**Exercise:** Look below for the line that contains "range(4 * e, 4 * e + 4))", then copy it and each following line exactly, through and including the line that contains "m in range(8)]".

====== Extracted records ======

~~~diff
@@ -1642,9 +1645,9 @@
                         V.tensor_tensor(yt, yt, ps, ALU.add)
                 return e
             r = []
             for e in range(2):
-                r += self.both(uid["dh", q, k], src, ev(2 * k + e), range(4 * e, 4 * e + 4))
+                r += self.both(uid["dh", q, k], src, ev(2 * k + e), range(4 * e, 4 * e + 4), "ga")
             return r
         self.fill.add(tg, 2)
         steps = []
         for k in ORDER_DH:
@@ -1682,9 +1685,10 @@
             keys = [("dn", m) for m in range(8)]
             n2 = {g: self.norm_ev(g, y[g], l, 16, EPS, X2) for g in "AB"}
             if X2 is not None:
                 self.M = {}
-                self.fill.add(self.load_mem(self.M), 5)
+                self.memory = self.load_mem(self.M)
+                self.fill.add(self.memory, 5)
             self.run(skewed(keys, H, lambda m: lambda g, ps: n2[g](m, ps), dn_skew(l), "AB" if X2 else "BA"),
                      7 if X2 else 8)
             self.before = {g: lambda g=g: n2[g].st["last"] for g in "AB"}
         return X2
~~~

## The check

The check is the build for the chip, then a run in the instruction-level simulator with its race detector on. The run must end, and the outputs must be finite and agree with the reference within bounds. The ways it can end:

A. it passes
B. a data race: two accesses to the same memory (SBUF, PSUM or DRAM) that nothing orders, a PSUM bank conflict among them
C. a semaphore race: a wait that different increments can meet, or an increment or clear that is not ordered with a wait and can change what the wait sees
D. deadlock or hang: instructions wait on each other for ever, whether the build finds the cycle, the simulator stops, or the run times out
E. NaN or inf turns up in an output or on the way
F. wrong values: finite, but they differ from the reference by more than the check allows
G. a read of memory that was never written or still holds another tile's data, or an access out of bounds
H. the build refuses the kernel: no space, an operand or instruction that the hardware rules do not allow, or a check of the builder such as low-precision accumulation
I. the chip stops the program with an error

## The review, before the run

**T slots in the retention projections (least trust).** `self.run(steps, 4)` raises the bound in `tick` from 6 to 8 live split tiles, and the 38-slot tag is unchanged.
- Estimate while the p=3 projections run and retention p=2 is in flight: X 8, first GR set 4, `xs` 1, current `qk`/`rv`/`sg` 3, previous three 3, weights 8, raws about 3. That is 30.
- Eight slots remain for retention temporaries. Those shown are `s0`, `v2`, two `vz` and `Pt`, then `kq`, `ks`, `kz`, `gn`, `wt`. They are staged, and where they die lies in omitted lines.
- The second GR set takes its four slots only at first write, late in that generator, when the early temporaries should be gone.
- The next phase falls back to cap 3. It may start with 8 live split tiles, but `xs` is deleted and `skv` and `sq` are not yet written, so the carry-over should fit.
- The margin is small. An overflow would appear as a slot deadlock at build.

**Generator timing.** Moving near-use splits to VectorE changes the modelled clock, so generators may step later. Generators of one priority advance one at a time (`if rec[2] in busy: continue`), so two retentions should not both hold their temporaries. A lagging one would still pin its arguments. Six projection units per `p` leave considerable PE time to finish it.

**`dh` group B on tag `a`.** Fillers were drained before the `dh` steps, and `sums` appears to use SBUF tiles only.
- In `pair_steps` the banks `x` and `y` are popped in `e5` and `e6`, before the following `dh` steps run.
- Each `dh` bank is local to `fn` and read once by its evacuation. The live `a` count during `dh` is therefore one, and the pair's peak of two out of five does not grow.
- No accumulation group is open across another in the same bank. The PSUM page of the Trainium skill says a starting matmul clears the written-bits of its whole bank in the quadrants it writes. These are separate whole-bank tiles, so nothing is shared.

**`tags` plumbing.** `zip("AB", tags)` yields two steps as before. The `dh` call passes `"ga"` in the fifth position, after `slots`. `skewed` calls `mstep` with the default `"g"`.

======

**Task output:**
-                r += self.both(uid["dh", q, k], src, ev(2 * k + e), range(4 * e, 4 * e + 4))
+                r += self.both(uid["dh", q, k], src, ev(2 * k + e), range(4 * e, 4 * e + 4), "ga")
             return r
         self.fill.add(tg, 2)
         steps = []
         for k in ORDER_DH:
@@ -1682,9 +1685,10 @@
             keys = [("dn", m) for m in range(8)]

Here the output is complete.